*** Begin section ***

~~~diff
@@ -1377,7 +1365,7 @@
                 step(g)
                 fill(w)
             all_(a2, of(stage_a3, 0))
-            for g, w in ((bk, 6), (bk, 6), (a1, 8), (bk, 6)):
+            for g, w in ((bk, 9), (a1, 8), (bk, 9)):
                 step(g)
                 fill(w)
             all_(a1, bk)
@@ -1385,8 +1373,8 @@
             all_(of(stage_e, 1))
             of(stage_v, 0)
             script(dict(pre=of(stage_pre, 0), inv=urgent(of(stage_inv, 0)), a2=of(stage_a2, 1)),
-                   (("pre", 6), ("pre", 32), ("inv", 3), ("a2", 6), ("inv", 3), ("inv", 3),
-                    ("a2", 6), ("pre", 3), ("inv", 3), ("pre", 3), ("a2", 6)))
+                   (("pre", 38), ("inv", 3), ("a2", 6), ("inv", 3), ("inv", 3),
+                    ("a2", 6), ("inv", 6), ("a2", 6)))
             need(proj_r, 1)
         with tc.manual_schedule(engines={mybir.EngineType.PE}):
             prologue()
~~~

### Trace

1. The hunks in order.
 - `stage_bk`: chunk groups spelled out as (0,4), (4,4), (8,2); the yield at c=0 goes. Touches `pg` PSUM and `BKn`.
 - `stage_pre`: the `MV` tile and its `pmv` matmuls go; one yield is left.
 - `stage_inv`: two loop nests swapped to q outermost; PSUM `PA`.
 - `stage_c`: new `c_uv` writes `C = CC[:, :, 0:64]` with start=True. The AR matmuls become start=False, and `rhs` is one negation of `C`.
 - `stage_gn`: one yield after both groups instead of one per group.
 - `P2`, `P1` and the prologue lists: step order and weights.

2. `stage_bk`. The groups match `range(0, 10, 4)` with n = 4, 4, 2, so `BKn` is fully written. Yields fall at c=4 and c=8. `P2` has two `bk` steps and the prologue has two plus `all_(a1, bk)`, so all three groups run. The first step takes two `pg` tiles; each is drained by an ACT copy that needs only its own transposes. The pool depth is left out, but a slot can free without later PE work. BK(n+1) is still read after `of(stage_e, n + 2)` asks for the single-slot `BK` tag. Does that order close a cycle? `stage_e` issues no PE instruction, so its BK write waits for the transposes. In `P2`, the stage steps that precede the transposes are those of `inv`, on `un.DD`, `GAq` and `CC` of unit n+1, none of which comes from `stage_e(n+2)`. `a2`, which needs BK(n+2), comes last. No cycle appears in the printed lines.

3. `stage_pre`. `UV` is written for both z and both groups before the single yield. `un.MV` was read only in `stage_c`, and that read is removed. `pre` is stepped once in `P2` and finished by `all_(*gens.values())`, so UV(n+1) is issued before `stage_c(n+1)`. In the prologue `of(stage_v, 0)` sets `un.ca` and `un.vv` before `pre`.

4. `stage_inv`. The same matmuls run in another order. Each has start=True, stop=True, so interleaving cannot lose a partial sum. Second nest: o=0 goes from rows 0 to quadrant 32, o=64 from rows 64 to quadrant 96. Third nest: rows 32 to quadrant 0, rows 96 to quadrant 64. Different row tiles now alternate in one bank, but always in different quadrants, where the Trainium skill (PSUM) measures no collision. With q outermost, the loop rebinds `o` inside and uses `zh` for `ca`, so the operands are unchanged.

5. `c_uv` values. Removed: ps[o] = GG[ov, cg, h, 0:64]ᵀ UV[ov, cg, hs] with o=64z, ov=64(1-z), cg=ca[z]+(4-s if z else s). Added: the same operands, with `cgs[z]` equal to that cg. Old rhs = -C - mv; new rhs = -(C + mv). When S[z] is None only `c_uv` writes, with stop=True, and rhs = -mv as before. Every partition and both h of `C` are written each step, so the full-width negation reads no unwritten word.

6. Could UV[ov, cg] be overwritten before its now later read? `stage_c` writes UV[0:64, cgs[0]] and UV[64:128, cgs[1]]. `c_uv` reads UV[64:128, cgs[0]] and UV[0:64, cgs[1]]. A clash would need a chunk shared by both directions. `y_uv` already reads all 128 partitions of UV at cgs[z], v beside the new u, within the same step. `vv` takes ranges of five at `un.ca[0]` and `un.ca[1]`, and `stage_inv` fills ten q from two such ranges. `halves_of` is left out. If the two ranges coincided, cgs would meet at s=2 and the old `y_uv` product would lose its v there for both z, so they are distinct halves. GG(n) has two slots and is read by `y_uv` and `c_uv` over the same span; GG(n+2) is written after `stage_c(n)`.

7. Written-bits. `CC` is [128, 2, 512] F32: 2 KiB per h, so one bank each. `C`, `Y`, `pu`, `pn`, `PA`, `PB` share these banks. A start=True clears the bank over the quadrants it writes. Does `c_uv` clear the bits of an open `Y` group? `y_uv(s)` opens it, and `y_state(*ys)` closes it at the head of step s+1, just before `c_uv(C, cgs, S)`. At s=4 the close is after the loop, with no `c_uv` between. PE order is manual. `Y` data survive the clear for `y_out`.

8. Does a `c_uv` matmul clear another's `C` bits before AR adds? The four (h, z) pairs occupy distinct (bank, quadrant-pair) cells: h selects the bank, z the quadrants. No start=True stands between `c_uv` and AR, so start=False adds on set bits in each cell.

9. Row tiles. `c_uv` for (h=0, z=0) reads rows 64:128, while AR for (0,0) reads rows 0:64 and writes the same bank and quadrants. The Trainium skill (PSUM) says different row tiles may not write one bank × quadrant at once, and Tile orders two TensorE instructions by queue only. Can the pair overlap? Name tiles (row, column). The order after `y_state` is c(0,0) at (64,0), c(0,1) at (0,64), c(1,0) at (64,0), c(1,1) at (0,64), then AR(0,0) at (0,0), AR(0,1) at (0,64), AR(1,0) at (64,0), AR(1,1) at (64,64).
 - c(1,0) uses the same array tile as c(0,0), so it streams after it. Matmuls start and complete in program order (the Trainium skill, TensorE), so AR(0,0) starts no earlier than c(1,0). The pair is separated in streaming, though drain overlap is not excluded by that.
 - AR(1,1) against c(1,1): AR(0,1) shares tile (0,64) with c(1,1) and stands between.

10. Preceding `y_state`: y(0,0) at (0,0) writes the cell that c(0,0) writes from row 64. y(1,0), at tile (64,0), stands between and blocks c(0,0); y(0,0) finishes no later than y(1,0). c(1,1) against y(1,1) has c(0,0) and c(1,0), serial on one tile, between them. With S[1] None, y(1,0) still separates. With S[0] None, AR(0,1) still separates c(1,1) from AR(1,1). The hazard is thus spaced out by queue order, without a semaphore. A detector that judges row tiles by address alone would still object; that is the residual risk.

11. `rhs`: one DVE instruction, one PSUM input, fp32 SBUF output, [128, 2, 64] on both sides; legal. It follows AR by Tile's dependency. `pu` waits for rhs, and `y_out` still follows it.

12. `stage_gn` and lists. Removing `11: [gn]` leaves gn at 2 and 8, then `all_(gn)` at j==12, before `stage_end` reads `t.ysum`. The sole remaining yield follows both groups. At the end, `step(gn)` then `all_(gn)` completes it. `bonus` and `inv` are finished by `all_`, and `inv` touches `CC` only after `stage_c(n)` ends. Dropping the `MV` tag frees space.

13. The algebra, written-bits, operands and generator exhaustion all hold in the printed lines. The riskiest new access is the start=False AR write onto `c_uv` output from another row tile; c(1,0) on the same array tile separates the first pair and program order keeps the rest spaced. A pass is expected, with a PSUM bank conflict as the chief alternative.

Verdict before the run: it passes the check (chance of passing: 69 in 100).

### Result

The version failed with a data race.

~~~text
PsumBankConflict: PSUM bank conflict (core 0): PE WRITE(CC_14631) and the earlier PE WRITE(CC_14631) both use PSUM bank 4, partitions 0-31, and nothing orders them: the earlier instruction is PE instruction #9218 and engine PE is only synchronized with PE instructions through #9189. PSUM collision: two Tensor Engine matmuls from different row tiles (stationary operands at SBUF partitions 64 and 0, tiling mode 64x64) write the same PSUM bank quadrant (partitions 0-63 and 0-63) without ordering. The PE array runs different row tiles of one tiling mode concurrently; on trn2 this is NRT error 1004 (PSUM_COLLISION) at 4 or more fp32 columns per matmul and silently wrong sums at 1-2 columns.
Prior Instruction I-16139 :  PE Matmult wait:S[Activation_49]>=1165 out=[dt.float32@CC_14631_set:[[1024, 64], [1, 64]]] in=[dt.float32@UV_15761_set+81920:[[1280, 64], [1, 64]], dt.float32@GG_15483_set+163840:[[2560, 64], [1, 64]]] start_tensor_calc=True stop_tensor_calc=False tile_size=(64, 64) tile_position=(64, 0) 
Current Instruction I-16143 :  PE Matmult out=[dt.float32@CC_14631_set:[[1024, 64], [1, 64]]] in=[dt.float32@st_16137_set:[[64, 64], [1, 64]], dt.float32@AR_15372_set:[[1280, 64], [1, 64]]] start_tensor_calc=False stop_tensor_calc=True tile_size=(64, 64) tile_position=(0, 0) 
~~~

*** End section ***

• Task instructions:
Each line from the start of the listing above through the line containing "order and weights." should be copied exactly, please, with no other lines added.

• Response for this exercise:
~~~diff
@@ -1377,7 +1365,7 @@
                 step(g)
                 fill(w)
             all_(a2, of(stage_a3, 0))
-            for g, w in ((bk, 6), (bk, 6), (a1, 8), (bk, 6)):
+            for g, w in ((bk, 9), (a1, 8), (bk, 9)):
                 step(g)
                 fill(w)
             all_(a1, bk)
@@ -1385,8 +1373,8 @@
             all_(of(stage_e, 1))
             of(stage_v, 0)
             script(dict(pre=of(stage_pre, 0), inv=urgent(of(stage_inv, 0)), a2=of(stage_a2, 1)),
-                   (("pre", 6), ("pre", 32), ("inv", 3), ("a2", 6), ("inv", 3), ("inv", 3),
-                    ("a2", 6), ("pre", 3), ("inv", 3), ("pre", 3), ("a2", 6)))
+                   (("pre", 38), ("inv", 3), ("a2", 6), ("inv", 3), ("inv", 3),
+                    ("a2", 6), ("inv", 6), ("a2", 6)))
             need(proj_r, 1)
         with tc.manual_schedule(engines={mybir.EngineType.PE}):
             prologue()
~~~

### Trace

1. The hunks in order.
 - `stage_bk`: chunk groups spelled out as (0,4), (4,4), (8,2); the yield at c=0 goes. Touches `pg` PSUM and `BKn`.
 - `stage_pre`: the `MV` tile and its `pmv` matmuls go; one yield is left.
 - `stage_inv`: two loop nests swapped to q outermost; PSUM `PA`.
 - `stage_c`: new `c_uv` writes `C = CC[:, :, 0:64]` with start=True. The AR matmuls become start=False, and `rhs` is one negation of `C`.
 - `stage_gn`: one yield after both groups instead of one per group.
 - `P2`, `P1` and the prologue lists: step order and weights.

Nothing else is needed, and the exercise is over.